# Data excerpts
========================================================================

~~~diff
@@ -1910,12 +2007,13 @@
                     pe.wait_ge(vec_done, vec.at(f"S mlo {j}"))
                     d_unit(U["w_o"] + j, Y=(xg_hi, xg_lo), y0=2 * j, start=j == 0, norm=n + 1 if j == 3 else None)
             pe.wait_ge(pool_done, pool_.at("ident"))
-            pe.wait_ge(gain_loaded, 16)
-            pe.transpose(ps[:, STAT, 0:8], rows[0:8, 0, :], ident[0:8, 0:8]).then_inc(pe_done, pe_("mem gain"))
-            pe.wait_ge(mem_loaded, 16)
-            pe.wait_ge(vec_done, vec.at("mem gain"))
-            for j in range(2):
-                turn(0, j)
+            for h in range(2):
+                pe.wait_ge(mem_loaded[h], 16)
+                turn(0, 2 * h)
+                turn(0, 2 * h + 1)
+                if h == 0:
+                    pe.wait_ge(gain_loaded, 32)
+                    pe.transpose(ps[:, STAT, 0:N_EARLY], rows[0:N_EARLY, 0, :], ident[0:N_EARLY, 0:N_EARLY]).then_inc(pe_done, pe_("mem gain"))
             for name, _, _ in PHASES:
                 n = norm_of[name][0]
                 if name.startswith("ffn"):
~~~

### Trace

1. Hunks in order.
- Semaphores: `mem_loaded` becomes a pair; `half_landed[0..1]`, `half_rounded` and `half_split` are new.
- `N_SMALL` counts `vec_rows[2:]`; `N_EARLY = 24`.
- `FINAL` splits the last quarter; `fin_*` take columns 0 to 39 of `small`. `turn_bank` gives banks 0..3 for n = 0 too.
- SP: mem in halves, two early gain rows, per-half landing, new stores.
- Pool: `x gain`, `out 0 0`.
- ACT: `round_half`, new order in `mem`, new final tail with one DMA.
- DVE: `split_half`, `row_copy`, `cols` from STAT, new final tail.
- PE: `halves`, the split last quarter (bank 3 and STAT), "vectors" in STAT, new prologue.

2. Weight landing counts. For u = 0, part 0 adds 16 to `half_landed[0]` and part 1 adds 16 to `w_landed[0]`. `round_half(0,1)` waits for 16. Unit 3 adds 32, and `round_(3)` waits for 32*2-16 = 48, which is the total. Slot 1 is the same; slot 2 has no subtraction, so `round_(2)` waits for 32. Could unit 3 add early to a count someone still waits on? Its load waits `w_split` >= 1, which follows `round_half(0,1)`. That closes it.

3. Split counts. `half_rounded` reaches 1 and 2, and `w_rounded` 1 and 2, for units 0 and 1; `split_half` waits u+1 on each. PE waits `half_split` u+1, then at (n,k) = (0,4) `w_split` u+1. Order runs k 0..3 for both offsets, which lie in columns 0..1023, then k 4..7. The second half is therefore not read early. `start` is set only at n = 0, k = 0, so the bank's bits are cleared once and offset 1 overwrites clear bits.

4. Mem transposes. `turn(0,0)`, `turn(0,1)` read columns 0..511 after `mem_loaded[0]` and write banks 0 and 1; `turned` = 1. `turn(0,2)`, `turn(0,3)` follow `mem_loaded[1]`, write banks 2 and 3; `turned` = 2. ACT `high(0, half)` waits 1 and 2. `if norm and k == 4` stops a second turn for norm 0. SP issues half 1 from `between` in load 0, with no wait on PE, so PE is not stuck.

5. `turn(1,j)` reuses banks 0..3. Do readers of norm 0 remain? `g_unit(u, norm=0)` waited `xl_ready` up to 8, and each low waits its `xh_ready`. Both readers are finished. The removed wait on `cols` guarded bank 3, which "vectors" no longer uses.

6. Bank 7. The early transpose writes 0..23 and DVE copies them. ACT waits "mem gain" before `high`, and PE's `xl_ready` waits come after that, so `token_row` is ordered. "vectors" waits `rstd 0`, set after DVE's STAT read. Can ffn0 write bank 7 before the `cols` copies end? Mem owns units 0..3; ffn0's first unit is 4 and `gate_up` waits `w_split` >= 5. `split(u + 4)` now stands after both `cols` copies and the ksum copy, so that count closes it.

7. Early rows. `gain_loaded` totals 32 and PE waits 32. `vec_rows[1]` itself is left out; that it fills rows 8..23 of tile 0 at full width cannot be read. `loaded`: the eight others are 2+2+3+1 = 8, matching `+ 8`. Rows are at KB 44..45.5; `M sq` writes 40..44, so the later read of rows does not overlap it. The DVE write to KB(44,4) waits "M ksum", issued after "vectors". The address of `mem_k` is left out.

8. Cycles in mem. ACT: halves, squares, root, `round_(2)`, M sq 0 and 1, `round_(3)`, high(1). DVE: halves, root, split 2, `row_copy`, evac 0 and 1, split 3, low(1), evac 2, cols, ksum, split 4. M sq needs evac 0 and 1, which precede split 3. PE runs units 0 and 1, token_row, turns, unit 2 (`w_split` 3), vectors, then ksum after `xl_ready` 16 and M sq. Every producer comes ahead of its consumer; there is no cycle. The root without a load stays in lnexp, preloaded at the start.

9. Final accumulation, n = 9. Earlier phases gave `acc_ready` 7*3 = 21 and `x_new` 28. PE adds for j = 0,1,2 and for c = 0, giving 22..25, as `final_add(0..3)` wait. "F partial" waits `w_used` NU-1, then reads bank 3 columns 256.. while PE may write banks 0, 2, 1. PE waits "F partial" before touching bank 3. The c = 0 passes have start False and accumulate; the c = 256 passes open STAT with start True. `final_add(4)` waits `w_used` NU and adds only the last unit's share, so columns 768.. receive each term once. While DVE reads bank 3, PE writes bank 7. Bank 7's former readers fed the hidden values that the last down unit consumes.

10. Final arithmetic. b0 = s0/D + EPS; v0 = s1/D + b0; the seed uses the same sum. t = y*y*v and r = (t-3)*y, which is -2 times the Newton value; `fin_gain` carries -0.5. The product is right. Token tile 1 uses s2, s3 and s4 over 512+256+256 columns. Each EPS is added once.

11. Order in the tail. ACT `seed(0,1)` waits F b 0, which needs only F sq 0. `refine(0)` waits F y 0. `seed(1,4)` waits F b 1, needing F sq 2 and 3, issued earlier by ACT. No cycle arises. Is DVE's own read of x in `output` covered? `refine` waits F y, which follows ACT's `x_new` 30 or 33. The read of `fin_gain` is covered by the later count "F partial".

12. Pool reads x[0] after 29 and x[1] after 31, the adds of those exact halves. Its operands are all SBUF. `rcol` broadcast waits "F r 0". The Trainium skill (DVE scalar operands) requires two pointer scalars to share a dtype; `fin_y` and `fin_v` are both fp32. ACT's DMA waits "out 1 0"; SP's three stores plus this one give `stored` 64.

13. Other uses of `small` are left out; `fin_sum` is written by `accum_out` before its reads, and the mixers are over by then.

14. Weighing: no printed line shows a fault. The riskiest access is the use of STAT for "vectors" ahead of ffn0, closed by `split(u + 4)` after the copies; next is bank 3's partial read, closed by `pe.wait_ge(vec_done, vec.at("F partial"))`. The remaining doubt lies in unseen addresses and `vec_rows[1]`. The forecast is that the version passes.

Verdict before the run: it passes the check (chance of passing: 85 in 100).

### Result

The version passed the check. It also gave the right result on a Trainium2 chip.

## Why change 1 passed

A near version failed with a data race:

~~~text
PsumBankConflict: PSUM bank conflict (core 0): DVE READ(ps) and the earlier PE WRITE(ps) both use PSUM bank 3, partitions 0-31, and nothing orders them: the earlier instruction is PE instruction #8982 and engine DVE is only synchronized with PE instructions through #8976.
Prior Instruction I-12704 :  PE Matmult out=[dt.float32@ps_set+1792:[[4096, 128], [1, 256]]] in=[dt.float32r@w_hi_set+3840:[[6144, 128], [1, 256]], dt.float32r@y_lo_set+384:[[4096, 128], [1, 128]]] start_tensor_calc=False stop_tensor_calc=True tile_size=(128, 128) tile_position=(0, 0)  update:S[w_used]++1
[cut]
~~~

========================================================================

# PROBLEM REQUIREMENTS
Search the data for the string "quarter". List each line that has it.

# REPLY
- `FINAL` splits the last quarter; `fin_*` take columns 0 to 39 of `small`. `turn_bank` gives banks 0..3 for n = 0 too.
- PE: `halves`, the split last quarter (bank 3 and STAT), "vectors" in STAT, new prologue.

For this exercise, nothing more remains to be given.